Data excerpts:
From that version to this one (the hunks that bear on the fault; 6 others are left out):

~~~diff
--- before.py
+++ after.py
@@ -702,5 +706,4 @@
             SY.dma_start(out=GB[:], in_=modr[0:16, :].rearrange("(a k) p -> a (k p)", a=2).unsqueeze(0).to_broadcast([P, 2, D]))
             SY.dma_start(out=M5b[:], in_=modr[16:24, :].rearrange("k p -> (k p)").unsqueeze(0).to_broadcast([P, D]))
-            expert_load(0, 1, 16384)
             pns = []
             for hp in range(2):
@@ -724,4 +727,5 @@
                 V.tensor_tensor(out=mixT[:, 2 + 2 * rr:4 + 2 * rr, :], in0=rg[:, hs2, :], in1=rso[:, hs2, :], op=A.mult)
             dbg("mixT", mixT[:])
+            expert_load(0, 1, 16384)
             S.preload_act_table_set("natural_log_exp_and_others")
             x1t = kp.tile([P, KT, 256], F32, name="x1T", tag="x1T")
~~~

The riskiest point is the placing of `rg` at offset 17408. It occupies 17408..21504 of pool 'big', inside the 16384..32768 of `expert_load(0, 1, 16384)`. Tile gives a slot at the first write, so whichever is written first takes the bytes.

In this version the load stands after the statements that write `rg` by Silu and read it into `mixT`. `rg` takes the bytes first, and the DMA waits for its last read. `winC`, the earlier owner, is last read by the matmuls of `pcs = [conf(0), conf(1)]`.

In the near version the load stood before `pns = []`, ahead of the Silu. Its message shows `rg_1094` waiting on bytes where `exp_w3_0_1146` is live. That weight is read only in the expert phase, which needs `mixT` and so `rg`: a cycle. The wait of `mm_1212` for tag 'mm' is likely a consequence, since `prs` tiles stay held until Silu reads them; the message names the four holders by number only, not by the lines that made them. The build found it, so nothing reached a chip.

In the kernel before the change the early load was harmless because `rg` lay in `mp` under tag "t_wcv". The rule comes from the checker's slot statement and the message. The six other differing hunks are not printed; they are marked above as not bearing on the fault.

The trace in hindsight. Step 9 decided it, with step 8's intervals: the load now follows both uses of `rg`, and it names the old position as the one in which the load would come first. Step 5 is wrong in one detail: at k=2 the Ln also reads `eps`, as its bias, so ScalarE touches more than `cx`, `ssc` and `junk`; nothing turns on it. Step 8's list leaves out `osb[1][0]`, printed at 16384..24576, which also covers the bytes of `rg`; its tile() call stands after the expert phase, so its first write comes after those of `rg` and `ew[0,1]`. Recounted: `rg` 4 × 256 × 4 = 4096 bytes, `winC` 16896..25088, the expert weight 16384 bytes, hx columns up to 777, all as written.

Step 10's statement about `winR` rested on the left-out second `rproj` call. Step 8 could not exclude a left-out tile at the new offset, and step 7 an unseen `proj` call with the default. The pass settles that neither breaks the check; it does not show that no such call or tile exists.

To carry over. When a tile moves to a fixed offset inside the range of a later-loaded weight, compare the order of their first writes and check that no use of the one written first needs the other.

TASK BRIEF: Without omission, return all of the records exactly as given.

RESPONSE BOX:
From that version to this one (the hunks that bear on the fault; 6 others are left out):

~~~diff
--- before.py
+++ after.py
@@ -702,5 +706,4 @@
             SY.dma_start(out=GB[:], in_=modr[0:16, :].rearrange("(a k) p -> a (k p)", a=2).unsqueeze(0).to_broadcast([P, 2, D]))
             SY.dma_start(out=M5b[:], in_=modr[16:24, :].rearrange("k p -> (k p)").unsqueeze(0).to_broadcast([P, D]))
-            expert_load(0, 1, 16384)
             pns = []
             for hp in range(2):
@@ -724,4 +727,5 @@
                 V.tensor_tensor(out=mixT[:, 2 + 2 * rr:4 + 2 * rr, :], in0=rg[:, hs2, :], in1=rso[:, hs2, :], op=A.mult)
             dbg("mixT", mixT[:])
+            expert_load(0, 1, 16384)
             S.preload_act_table_set("natural_log_exp_and_others")
             x1t = kp.tile([P, KT, 256], F32, name="x1T", tag="x1T")
~~~

The riskiest point is the placing of `rg` at offset 17408. It occupies 17408..21504 of pool 'big', inside the 16384..32768 of `expert_load(0, 1, 16384)`. Tile gives a slot at the first write, so whichever is written first takes the bytes.

In this version the load stands after the statements that write `rg` by Silu and read it into `mixT`. `rg` takes the bytes first, and the DMA waits for its last read. `winC`, the earlier owner, is last read by the matmuls of `pcs = [conf(0), conf(1)]`.

In the near version the load stood before `pns = []`, ahead of the Silu. Its message shows `rg_1094` waiting on bytes where `exp_w3_0_1146` is live. That weight is read only in the expert phase, which needs `mixT` and so `rg`: a cycle. The wait of `mm_1212` for tag 'mm' is likely a consequence, since `prs` tiles stay held until Silu reads them; the message names the four holders by number only, not by the lines that made them. The build found it, so nothing reached a chip.

In the kernel before the change the early load was harmless because `rg` lay in `mp` under tag "t_wcv". The rule comes from the checker's slot statement and the message. The six other differing hunks are not printed; they are marked above as not bearing on the fault.

The trace in hindsight. Step 9 decided it, with step 8's intervals: the load now follows both uses of `rg`, and it names the old position as the one in which the load would come first. Step 5 is wrong in one detail: at k=2 the Ln also reads `eps`, as its bias, so ScalarE touches more than `cx`, `ssc` and `junk`; nothing turns on it. Step 8's list leaves out `osb[1][0]`, printed at 16384..24576, which also covers the bytes of `rg`; its tile() call stands after the expert phase, so its first write comes after those of `rg` and `ew[0,1]`. Recounted: `rg` 4 × 256 × 4 = 4096 bytes, `winC` 16896..25088, the expert weight 16384 bytes, hx columns up to 777, all as written.

Step 10's statement about `winR` rested on the left-out second `rproj` call. Step 8 could not exclude a left-out tile at the new offset, and step 7 an unseen `proj` call with the default. The pass settles that neither breaks the check; it does not show that no such call or tile exists.

To carry over. When a tile moves to a fixed offset inside the range of a later-loaded weight, compare the order of their first writes and check that no use of the one written first needs the other.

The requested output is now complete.